_EXERCISE GOAL_: Output the full listing word for word.

_EXTRACTED DATA_:
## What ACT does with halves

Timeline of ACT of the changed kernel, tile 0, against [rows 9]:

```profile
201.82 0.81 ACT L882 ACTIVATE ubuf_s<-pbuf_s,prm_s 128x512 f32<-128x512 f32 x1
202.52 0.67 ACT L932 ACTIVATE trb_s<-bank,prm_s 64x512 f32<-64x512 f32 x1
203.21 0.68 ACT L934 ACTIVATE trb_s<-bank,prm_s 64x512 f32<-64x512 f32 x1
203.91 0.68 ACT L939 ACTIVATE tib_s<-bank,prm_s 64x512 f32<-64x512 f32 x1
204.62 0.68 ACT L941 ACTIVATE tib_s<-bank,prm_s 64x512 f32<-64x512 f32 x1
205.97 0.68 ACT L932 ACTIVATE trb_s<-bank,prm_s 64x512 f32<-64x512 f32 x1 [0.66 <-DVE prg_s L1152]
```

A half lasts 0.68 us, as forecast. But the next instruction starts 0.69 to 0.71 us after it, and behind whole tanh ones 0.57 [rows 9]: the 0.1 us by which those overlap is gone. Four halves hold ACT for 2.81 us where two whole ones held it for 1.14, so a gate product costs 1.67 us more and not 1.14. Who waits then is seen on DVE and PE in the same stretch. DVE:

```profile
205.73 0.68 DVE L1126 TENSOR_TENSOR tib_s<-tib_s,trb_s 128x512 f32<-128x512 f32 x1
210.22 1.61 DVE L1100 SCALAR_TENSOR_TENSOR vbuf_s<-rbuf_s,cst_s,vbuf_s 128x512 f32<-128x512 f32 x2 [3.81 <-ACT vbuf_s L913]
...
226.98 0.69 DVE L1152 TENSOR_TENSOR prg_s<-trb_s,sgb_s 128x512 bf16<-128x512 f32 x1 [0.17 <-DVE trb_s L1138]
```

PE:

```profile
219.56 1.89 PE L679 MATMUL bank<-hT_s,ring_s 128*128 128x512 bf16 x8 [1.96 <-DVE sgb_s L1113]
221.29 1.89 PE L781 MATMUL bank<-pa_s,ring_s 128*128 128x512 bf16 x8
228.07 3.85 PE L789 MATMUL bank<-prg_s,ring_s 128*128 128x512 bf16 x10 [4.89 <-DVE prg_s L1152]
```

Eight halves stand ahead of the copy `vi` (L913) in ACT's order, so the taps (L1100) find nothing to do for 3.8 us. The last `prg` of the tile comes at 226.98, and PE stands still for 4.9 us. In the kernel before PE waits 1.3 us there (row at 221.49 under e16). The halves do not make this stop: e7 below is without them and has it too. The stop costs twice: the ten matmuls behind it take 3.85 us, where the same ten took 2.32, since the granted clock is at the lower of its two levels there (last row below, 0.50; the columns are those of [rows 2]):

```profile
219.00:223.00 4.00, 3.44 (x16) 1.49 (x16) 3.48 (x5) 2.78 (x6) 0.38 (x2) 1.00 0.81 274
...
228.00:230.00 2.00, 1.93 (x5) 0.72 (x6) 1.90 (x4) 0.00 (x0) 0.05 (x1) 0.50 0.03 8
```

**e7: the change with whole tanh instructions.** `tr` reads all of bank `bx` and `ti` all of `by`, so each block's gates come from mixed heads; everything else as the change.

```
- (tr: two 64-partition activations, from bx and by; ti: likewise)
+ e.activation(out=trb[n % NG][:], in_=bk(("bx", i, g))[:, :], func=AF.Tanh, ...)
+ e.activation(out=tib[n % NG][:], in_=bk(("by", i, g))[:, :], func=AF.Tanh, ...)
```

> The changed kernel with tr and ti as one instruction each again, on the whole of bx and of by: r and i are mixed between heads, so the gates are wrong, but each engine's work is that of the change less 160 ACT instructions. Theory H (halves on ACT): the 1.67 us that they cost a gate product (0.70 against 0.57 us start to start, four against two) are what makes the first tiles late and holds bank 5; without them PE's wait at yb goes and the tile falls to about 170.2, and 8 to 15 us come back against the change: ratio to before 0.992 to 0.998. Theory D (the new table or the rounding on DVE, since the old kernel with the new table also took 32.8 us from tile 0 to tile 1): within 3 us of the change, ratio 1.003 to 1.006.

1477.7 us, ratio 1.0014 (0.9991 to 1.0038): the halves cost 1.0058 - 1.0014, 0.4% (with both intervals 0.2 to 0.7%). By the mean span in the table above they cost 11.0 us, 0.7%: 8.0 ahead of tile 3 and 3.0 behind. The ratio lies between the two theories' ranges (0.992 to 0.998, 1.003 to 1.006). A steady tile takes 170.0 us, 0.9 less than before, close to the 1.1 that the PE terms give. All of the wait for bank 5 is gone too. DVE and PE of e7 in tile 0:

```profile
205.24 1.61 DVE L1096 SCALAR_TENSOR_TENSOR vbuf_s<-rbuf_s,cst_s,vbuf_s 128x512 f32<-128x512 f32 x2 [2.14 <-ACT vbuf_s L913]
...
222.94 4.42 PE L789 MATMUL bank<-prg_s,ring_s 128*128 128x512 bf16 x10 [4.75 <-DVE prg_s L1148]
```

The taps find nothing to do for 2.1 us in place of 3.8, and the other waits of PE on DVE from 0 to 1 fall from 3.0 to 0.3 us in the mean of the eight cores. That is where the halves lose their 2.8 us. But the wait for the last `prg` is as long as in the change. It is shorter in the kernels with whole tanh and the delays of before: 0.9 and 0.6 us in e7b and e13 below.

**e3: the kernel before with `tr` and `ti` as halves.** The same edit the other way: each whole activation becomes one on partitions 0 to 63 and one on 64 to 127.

_SOLUTION TO THE PROBLEM_:
## What ACT does with halves

Timeline of ACT of the changed kernel, tile 0, against [rows 9]:

```profile
201.82 0.81 ACT L882 ACTIVATE ubuf_s<-pbuf_s,prm_s 128x512 f32<-128x512 f32 x1
202.52 0.67 ACT L932 ACTIVATE trb_s<-bank,prm_s 64x512 f32<-64x512 f32 x1
203.21 0.68 ACT L934 ACTIVATE trb_s<-bank,prm_s 64x512 f32<-64x512 f32 x1
203.91 0.68 ACT L939 ACTIVATE tib_s<-bank,prm_s 64x512 f32<-64x512 f32 x1
204.62 0.68 ACT L941 ACTIVATE tib_s<-bank,prm_s 64x512 f32<-64x512 f32 x1
205.97 0.68 ACT L932 ACTIVATE trb_s<-bank,prm_s 64x512 f32<-64x512 f32 x1 [0.66 <-DVE prg_s L1152]
```

A half lasts 0.68 us, as forecast. But the next instruction starts 0.69 to 0.71 us after it, and behind whole tanh ones 0.57 [rows 9]: the 0.1 us by which those overlap is gone. Four halves hold ACT for 2.81 us where two whole ones held it for 1.14, so a gate product costs 1.67 us more and not 1.14. Who waits then is seen on DVE and PE in the same stretch. DVE:

```profile
205.73 0.68 DVE L1126 TENSOR_TENSOR tib_s<-tib_s,trb_s 128x512 f32<-128x512 f32 x1
210.22 1.61 DVE L1100 SCALAR_TENSOR_TENSOR vbuf_s<-rbuf_s,cst_s,vbuf_s 128x512 f32<-128x512 f32 x2 [3.81 <-ACT vbuf_s L913]
...
226.98 0.69 DVE L1152 TENSOR_TENSOR prg_s<-trb_s,sgb_s 128x512 bf16<-128x512 f32 x1 [0.17 <-DVE trb_s L1138]
```

PE:

```profile
219.56 1.89 PE L679 MATMUL bank<-hT_s,ring_s 128*128 128x512 bf16 x8 [1.96 <-DVE sgb_s L1113]
221.29 1.89 PE L781 MATMUL bank<-pa_s,ring_s 128*128 128x512 bf16 x8
228.07 3.85 PE L789 MATMUL bank<-prg_s,ring_s 128*128 128x512 bf16 x10 [4.89 <-DVE prg_s L1152]
```

Eight halves stand ahead of the copy `vi` (L913) in ACT's order, so the taps (L1100) find nothing to do for 3.8 us. The last `prg` of the tile comes at 226.98, and PE stands still for 4.9 us. In the kernel before PE waits 1.3 us there (row at 221.49 under e16). The halves do not make this stop: e7 below is without them and has it too. The stop costs twice: the ten matmuls behind it take 3.85 us, where the same ten took 2.32, since the granted clock is at the lower of its two levels there (last row below, 0.50; the columns are those of [rows 2]):

```profile
219.00:223.00 4.00, 3.44 (x16) 1.49 (x16) 3.48 (x5) 2.78 (x6) 0.38 (x2) 1.00 0.81 274
...
228.00:230.00 2.00, 1.93 (x5) 0.72 (x6) 1.90 (x4) 0.00 (x0) 0.05 (x1) 0.50 0.03 8
```

**e7: the change with whole tanh instructions.** `tr` reads all of bank `bx` and `ti` all of `by`, so each block's gates come from mixed heads; everything else as the change.

```
- (tr: two 64-partition activations, from bx and by; ti: likewise)
+ e.activation(out=trb[n % NG][:], in_=bk(("bx", i, g))[:, :], func=AF.Tanh, ...)
+ e.activation(out=tib[n % NG][:], in_=bk(("by", i, g))[:, :], func=AF.Tanh, ...)
```

> The changed kernel with tr and ti as one instruction each again, on the whole of bx and of by: r and i are mixed between heads, so the gates are wrong, but each engine's work is that of the change less 160 ACT instructions. Theory H (halves on ACT): the 1.67 us that they cost a gate product (0.70 against 0.57 us start to start, four against two) are what makes the first tiles late and holds bank 5; without them PE's wait at yb goes and the tile falls to about 170.2, and 8 to 15 us come back against the change: ratio to before 0.992 to 0.998. Theory D (the new table or the rounding on DVE, since the old kernel with the new table also took 32.8 us from tile 0 to tile 1): within 3 us of the change, ratio 1.003 to 1.006.

1477.7 us, ratio 1.0014 (0.9991 to 1.0038): the halves cost 1.0058 - 1.0014, 0.4% (with both intervals 0.2 to 0.7%). By the mean span in the table above they cost 11.0 us, 0.7%: 8.0 ahead of tile 3 and 3.0 behind. The ratio lies between the two theories' ranges (0.992 to 0.998, 1.003 to 1.006). A steady tile takes 170.0 us, 0.9 less than before, close to the 1.1 that the PE terms give. All of the wait for bank 5 is gone too. DVE and PE of e7 in tile 0:

```profile
205.24 1.61 DVE L1096 SCALAR_TENSOR_TENSOR vbuf_s<-rbuf_s,cst_s,vbuf_s 128x512 f32<-128x512 f32 x2 [2.14 <-ACT vbuf_s L913]
...
222.94 4.42 PE L789 MATMUL bank<-prg_s,ring_s 128*128 128x512 bf16 x10 [4.75 <-DVE prg_s L1148]
```

The taps find nothing to do for 2.1 us in place of 3.8, and the other waits of PE on DVE from 0 to 1 fall from 3.0 to 0.3 us in the mean of the eight cores. That is where the halves lose their 2.8 us. But the wait for the last `prg` is as long as in the change. It is shorter in the kernels with whole tanh and the delays of before: 0.9 and 0.6 us in e7b and e13 below.

**e3: the kernel before with `tr` and `ti` as halves.** The same edit the other way: each whole activation becomes one on partitions 0 to 63 and one on 64 to 127.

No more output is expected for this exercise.